BEGIN

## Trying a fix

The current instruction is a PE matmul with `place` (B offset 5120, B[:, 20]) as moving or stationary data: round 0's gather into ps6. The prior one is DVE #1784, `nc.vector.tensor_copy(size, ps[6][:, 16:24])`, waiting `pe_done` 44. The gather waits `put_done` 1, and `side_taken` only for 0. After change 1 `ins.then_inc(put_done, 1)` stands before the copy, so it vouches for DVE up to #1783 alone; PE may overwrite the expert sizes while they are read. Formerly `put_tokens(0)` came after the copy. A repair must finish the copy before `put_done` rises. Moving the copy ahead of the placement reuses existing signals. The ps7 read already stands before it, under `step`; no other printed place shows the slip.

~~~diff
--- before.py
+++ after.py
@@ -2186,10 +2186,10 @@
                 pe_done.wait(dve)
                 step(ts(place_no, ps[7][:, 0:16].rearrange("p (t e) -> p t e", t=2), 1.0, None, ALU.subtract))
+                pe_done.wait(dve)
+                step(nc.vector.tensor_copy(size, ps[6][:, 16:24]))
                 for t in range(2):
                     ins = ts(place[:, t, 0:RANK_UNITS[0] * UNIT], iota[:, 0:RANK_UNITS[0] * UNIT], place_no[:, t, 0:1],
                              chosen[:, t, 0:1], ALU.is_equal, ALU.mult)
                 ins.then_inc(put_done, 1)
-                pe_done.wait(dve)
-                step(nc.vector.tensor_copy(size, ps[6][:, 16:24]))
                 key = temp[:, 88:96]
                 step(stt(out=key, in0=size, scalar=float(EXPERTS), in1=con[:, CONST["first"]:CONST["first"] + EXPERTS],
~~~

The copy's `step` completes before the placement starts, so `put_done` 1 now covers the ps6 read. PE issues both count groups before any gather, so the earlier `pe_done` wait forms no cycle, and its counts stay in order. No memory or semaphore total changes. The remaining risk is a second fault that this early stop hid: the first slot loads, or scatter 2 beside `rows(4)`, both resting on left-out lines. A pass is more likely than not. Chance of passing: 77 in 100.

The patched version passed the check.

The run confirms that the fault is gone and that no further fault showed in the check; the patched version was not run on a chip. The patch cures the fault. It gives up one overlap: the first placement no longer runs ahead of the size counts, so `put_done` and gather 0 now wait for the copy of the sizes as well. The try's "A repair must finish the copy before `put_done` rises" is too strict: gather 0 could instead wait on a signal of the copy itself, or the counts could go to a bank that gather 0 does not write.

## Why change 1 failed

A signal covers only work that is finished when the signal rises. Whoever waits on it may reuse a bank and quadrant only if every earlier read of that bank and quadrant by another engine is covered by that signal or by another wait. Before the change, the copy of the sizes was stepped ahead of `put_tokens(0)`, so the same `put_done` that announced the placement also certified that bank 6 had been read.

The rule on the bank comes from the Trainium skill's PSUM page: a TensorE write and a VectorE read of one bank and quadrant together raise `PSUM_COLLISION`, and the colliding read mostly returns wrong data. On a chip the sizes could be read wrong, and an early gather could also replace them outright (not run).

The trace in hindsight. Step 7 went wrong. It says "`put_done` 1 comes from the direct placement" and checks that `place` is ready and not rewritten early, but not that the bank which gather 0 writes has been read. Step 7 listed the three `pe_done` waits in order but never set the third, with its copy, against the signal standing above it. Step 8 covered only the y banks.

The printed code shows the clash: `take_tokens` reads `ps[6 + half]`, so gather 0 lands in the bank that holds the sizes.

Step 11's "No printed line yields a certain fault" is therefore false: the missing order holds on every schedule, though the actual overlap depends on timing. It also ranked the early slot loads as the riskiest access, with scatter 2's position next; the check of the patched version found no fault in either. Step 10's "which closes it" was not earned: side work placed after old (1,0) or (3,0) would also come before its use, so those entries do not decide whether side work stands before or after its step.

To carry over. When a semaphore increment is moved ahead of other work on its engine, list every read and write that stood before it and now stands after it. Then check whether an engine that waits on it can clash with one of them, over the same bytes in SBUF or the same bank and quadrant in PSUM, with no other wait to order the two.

END

-- EXERCISE INSTRUCTIONS --
Tally up the lines holding the word "scatter" in the data above, and answer with that figure only.

-- ANSWER SECTION --
2